:: Assigned task ::
Retype exactly the lines that run from the start of the data to the line holding "XATTN_HEADS = 4", including both, and only those.

:: Supplied data ::
-.-.-

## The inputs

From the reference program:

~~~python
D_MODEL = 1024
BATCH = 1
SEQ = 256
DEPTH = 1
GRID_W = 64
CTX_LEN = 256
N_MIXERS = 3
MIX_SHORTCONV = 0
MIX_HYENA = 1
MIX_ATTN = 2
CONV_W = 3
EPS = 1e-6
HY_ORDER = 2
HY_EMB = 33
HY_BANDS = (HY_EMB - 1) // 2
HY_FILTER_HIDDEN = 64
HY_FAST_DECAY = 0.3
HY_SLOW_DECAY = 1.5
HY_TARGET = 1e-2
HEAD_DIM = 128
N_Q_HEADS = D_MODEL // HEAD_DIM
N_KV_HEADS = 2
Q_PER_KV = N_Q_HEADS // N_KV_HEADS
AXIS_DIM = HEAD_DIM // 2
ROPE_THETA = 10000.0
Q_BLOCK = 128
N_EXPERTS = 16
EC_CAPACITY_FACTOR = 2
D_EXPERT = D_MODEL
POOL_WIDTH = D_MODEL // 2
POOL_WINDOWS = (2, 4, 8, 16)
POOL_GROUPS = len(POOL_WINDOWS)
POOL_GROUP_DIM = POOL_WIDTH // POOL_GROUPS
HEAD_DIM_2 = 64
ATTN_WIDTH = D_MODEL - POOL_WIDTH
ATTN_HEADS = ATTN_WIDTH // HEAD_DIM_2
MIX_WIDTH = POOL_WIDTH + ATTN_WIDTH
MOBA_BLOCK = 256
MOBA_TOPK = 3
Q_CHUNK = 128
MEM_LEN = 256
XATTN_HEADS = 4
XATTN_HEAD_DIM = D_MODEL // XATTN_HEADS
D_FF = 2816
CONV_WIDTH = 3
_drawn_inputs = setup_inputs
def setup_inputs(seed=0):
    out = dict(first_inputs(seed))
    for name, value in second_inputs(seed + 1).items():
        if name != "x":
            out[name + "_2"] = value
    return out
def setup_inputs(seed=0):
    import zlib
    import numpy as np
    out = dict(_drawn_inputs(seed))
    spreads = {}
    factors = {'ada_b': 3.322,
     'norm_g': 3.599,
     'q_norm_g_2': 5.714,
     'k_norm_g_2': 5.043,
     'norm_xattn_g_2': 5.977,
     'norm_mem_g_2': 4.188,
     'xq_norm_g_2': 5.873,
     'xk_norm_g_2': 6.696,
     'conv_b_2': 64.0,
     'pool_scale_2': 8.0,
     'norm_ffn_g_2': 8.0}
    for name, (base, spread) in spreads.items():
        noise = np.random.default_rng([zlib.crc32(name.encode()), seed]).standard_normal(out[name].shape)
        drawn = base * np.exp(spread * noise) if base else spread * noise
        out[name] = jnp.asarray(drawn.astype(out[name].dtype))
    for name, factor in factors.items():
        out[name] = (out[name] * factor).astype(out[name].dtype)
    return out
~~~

-.-.-

:: Solution for this task ::
## The inputs

From the reference program:

~~~python
D_MODEL = 1024
BATCH = 1
SEQ = 256
DEPTH = 1
GRID_W = 64
CTX_LEN = 256
N_MIXERS = 3
MIX_SHORTCONV = 0
MIX_HYENA = 1
MIX_ATTN = 2
CONV_W = 3
EPS = 1e-6
HY_ORDER = 2
HY_EMB = 33
HY_BANDS = (HY_EMB - 1) // 2
HY_FILTER_HIDDEN = 64
HY_FAST_DECAY = 0.3
HY_SLOW_DECAY = 1.5
HY_TARGET = 1e-2
HEAD_DIM = 128
N_Q_HEADS = D_MODEL // HEAD_DIM
N_KV_HEADS = 2
Q_PER_KV = N_Q_HEADS // N_KV_HEADS
AXIS_DIM = HEAD_DIM // 2
ROPE_THETA = 10000.0
Q_BLOCK = 128
N_EXPERTS = 16
EC_CAPACITY_FACTOR = 2
D_EXPERT = D_MODEL
POOL_WIDTH = D_MODEL // 2
POOL_WINDOWS = (2, 4, 8, 16)
POOL_GROUPS = len(POOL_WINDOWS)
POOL_GROUP_DIM = POOL_WIDTH // POOL_GROUPS
HEAD_DIM_2 = 64
ATTN_WIDTH = D_MODEL - POOL_WIDTH
ATTN_HEADS = ATTN_WIDTH // HEAD_DIM_2
MIX_WIDTH = POOL_WIDTH + ATTN_WIDTH
MOBA_BLOCK = 256
MOBA_TOPK = 3
Q_CHUNK = 128
MEM_LEN = 256
XATTN_HEADS = 4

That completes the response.